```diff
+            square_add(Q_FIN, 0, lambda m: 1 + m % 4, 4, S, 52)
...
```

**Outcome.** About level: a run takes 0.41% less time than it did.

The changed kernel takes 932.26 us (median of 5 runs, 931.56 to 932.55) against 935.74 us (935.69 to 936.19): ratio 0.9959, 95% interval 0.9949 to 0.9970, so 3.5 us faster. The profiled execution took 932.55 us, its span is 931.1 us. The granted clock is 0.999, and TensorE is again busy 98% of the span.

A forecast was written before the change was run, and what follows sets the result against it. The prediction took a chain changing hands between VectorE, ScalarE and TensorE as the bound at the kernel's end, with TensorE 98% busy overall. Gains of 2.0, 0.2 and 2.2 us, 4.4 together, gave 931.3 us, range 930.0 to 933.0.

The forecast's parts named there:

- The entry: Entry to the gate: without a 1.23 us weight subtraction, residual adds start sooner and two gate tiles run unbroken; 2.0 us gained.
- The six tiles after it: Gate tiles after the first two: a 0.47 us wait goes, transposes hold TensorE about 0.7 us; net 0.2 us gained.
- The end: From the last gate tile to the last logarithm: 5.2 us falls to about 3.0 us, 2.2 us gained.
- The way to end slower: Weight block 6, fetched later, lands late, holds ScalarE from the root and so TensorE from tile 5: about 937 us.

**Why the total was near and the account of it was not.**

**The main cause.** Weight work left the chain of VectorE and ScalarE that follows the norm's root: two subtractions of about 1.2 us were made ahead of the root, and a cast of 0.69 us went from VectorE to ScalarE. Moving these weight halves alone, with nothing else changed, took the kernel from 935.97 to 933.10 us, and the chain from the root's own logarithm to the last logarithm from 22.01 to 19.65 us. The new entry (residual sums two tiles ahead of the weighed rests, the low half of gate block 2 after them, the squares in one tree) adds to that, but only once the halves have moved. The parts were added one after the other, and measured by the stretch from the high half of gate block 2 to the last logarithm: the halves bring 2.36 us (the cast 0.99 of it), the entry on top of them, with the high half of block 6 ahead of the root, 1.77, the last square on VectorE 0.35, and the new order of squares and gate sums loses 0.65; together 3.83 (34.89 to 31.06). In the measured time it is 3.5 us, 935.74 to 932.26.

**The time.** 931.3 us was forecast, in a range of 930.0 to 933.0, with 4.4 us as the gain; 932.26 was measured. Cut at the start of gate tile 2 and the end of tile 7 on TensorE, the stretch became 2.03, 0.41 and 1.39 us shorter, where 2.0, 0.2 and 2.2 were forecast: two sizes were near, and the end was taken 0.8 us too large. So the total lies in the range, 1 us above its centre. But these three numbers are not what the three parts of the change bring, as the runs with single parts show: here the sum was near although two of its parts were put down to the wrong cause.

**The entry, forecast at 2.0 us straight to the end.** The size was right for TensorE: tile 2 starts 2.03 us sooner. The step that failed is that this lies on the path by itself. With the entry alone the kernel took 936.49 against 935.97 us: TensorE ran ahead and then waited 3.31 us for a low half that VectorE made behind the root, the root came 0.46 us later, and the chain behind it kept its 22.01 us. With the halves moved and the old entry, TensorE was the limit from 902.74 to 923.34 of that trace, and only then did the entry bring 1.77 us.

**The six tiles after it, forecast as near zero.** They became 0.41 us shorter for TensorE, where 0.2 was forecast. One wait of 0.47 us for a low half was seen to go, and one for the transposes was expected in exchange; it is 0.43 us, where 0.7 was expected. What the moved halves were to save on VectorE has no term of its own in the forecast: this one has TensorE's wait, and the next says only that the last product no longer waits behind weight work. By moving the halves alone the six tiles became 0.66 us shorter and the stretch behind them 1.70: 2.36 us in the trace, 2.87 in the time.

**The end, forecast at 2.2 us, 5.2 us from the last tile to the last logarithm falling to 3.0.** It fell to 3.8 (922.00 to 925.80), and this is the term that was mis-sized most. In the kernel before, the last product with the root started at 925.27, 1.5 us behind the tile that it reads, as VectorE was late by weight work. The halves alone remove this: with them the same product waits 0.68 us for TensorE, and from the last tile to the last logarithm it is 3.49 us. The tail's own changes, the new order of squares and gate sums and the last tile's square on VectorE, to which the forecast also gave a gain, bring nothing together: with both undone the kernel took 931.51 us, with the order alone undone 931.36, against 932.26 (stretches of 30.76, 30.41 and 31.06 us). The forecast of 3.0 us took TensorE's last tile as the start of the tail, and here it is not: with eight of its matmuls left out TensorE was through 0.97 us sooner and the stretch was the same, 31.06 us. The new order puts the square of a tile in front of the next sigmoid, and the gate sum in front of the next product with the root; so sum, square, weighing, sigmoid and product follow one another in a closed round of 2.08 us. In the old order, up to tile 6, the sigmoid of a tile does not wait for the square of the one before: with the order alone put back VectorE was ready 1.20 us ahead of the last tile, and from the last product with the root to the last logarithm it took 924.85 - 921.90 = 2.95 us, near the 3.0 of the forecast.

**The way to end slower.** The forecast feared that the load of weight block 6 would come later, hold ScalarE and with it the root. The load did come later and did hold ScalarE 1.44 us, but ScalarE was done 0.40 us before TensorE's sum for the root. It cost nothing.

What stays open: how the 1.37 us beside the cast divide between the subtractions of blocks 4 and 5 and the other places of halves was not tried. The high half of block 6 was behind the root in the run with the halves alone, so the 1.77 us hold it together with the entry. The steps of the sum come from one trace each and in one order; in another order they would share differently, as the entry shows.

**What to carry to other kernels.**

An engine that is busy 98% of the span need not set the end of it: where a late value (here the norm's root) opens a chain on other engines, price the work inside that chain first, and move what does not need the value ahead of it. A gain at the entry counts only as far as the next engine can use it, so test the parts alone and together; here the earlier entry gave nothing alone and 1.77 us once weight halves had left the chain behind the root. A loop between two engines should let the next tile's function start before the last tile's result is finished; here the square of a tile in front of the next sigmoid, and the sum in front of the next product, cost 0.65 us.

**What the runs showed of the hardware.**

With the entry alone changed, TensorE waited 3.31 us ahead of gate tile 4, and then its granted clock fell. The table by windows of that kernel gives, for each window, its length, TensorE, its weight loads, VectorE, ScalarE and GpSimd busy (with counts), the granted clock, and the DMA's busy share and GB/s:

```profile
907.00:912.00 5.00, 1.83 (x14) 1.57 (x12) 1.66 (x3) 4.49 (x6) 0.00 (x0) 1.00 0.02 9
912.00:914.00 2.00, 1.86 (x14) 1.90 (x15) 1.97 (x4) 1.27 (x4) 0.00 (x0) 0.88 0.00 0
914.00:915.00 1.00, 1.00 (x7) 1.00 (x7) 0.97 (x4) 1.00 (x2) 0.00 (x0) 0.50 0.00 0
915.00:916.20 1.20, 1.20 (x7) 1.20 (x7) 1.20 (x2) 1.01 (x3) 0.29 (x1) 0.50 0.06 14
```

------------------------------------------------

Word for word, set down all of the material.

[Task result]:
```diff
+            square_add(Q_FIN, 0, lambda m: 1 + m % 4, 4, S, 52)
...
```

**Outcome.** About level: a run takes 0.41% less time than it did.

The changed kernel takes 932.26 us (median of 5 runs, 931.56 to 932.55) against 935.74 us (935.69 to 936.19): ratio 0.9959, 95% interval 0.9949 to 0.9970, so 3.5 us faster. The profiled execution took 932.55 us, its span is 931.1 us. The granted clock is 0.999, and TensorE is again busy 98% of the span.

A forecast was written before the change was run, and what follows sets the result against it. The prediction took a chain changing hands between VectorE, ScalarE and TensorE as the bound at the kernel's end, with TensorE 98% busy overall. Gains of 2.0, 0.2 and 2.2 us, 4.4 together, gave 931.3 us, range 930.0 to 933.0.

The forecast's parts named there:

- The entry: Entry to the gate: without a 1.23 us weight subtraction, residual adds start sooner and two gate tiles run unbroken; 2.0 us gained.
- The six tiles after it: Gate tiles after the first two: a 0.47 us wait goes, transposes hold TensorE about 0.7 us; net 0.2 us gained.
- The end: From the last gate tile to the last logarithm: 5.2 us falls to about 3.0 us, 2.2 us gained.
- The way to end slower: Weight block 6, fetched later, lands late, holds ScalarE from the root and so TensorE from tile 5: about 937 us.

**Why the total was near and the account of it was not.**

**The main cause.** Weight work left the chain of VectorE and ScalarE that follows the norm's root: two subtractions of about 1.2 us were made ahead of the root, and a cast of 0.69 us went from VectorE to ScalarE. Moving these weight halves alone, with nothing else changed, took the kernel from 935.97 to 933.10 us, and the chain from the root's own logarithm to the last logarithm from 22.01 to 19.65 us. The new entry (residual sums two tiles ahead of the weighed rests, the low half of gate block 2 after them, the squares in one tree) adds to that, but only once the halves have moved. The parts were added one after the other, and measured by the stretch from the high half of gate block 2 to the last logarithm: the halves bring 2.36 us (the cast 0.99 of it), the entry on top of them, with the high half of block 6 ahead of the root, 1.77, the last square on VectorE 0.35, and the new order of squares and gate sums loses 0.65; together 3.83 (34.89 to 31.06). In the measured time it is 3.5 us, 935.74 to 932.26.

**The time.** 931.3 us was forecast, in a range of 930.0 to 933.0, with 4.4 us as the gain; 932.26 was measured. Cut at the start of gate tile 2 and the end of tile 7 on TensorE, the stretch became 2.03, 0.41 and 1.39 us shorter, where 2.0, 0.2 and 2.2 were forecast: two sizes were near, and the end was taken 0.8 us too large. So the total lies in the range, 1 us above its centre. But these three numbers are not what the three parts of the change bring, as the runs with single parts show: here the sum was near although two of its parts were put down to the wrong cause.

**The entry, forecast at 2.0 us straight to the end.** The size was right for TensorE: tile 2 starts 2.03 us sooner. The step that failed is that this lies on the path by itself. With the entry alone the kernel took 936.49 against 935.97 us: TensorE ran ahead and then waited 3.31 us for a low half that VectorE made behind the root, the root came 0.46 us later, and the chain behind it kept its 22.01 us. With the halves moved and the old entry, TensorE was the limit from 902.74 to 923.34 of that trace, and only then did the entry bring 1.77 us.

**The six tiles after it, forecast as near zero.** They became 0.41 us shorter for TensorE, where 0.2 was forecast. One wait of 0.47 us for a low half was seen to go, and one for the transposes was expected in exchange; it is 0.43 us, where 0.7 was expected. What the moved halves were to save on VectorE has no term of its own in the forecast: this one has TensorE's wait, and the next says only that the last product no longer waits behind weight work. By moving the halves alone the six tiles became 0.66 us shorter and the stretch behind them 1.70: 2.36 us in the trace, 2.87 in the time.

**The end, forecast at 2.2 us, 5.2 us from the last tile to the last logarithm falling to 3.0.** It fell to 3.8 (922.00 to 925.80), and this is the term that was mis-sized most. In the kernel before, the last product with the root started at 925.27, 1.5 us behind the tile that it reads, as VectorE was late by weight work. The halves alone remove this: with them the same product waits 0.68 us for TensorE, and from the last tile to the last logarithm it is 3.49 us. The tail's own changes, the new order of squares and gate sums and the last tile's square on VectorE, to which the forecast also gave a gain, bring nothing together: with both undone the kernel took 931.51 us, with the order alone undone 931.36, against 932.26 (stretches of 30.76, 30.41 and 31.06 us). The forecast of 3.0 us took TensorE's last tile as the start of the tail, and here it is not: with eight of its matmuls left out TensorE was through 0.97 us sooner and the stretch was the same, 31.06 us. The new order puts the square of a tile in front of the next sigmoid, and the gate sum in front of the next product with the root; so sum, square, weighing, sigmoid and product follow one another in a closed round of 2.08 us. In the old order, up to tile 6, the sigmoid of a tile does not wait for the square of the one before: with the order alone put back VectorE was ready 1.20 us ahead of the last tile, and from the last product with the root to the last logarithm it took 924.85 - 921.90 = 2.95 us, near the 3.0 of the forecast.

**The way to end slower.** The forecast feared that the load of weight block 6 would come later, hold ScalarE and with it the root. The load did come later and did hold ScalarE 1.44 us, but ScalarE was done 0.40 us before TensorE's sum for the root. It cost nothing.

What stays open: how the 1.37 us beside the cast divide between the subtractions of blocks 4 and 5 and the other places of halves was not tried. The high half of block 6 was behind the root in the run with the halves alone, so the 1.77 us hold it together with the entry. The steps of the sum come from one trace each and in one order; in another order they would share differently, as the entry shows.

**What to carry to other kernels.**

An engine that is busy 98% of the span need not set the end of it: where a late value (here the norm's root) opens a chain on other engines, price the work inside that chain first, and move what does not need the value ahead of it. A gain at the entry counts only as far as the next engine can use it, so test the parts alone and together; here the earlier entry gave nothing alone and 1.77 us once weight halves had left the chain behind the root. A loop between two engines should let the next tile's function start before the last tile's result is finished; here the square of a tile in front of the next sigmoid, and the sum in front of the next product, cost 0.65 us.

**What the runs showed of the hardware.**

With the entry alone changed, TensorE waited 3.31 us ahead of gate tile 4, and then its granted clock fell. The table by windows of that kernel gives, for each window, its length, TensorE, its weight loads, VectorE, ScalarE and GpSimd busy (with counts), the granted clock, and the DMA's busy share and GB/s:

```profile
907.00:912.00 5.00, 1.83 (x14) 1.57 (x12) 1.66 (x3) 4.49 (x6) 0.00 (x0) 1.00 0.02 9
912.00:914.00 2.00, 1.86 (x14) 1.90 (x15) 1.97 (x4) 1.27 (x4) 0.00 (x0) 0.88 0.00 0
914.00:915.00 1.00, 1.00 (x7) 1.00 (x7) 0.97 (x4) 1.00 (x2) 0.00 (x0) 0.50 0.00 0
915.00:916.20 1.20, 1.20 (x7) 1.20 (x7) 1.20 (x2) 1.01 (x3) 0.29 (x1) 0.50 0.06 14
```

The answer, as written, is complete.